TASK INSTRUCTIONS:
Repeat the lines below exactly as written, please, from the line with "flat = lambda" to the line with "The patched version passed the check.", both lines included, and no others.

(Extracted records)
════════════════
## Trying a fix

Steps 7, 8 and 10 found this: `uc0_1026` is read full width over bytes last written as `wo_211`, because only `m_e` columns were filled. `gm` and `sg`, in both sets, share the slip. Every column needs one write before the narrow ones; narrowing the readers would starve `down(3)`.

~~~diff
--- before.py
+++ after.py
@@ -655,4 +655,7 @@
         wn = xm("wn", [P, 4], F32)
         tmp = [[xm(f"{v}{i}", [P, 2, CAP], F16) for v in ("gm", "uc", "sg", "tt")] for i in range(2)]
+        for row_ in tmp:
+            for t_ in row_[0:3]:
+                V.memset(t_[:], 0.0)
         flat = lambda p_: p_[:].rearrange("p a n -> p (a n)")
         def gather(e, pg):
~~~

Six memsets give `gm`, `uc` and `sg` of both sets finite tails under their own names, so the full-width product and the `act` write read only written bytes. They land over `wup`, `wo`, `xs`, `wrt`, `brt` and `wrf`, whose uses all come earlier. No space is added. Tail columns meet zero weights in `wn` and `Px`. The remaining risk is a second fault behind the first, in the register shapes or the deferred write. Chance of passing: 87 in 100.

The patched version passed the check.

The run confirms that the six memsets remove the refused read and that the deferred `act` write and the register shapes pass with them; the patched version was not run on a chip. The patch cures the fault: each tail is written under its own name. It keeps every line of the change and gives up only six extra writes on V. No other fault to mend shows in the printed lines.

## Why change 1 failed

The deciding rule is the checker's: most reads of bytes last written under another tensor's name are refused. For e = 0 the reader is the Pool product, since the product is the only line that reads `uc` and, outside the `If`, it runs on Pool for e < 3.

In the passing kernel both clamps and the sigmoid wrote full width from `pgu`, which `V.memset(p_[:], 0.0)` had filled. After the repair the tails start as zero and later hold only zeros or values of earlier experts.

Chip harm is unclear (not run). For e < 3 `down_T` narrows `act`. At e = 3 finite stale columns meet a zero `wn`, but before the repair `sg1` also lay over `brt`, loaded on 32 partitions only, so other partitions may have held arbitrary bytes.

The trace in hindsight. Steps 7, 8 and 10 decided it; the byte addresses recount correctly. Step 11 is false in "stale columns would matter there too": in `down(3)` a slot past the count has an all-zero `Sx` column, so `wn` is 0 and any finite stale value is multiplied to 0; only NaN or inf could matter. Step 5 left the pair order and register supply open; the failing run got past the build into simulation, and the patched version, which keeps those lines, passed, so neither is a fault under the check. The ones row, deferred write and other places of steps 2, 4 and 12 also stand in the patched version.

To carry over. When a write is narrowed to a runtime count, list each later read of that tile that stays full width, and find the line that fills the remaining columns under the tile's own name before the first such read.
════════════════
RESPONSE TO THE EXERCISE:
         flat = lambda p_: p_[:].rearrange("p a n -> p (a n)")
         def gather(e, pg):
~~~

Six memsets give `gm`, `uc` and `sg` of both sets finite tails under their own names, so the full-width product and the `act` write read only written bytes. They land over `wup`, `wo`, `xs`, `wrt`, `brt` and `wrf`, whose uses all come earlier. No space is added. Tail columns meet zero weights in `wn` and `Px`. The remaining risk is a second fault behind the first, in the register shapes or the deferred write. Chance of passing: 87 in 100.

The patched version passed the check.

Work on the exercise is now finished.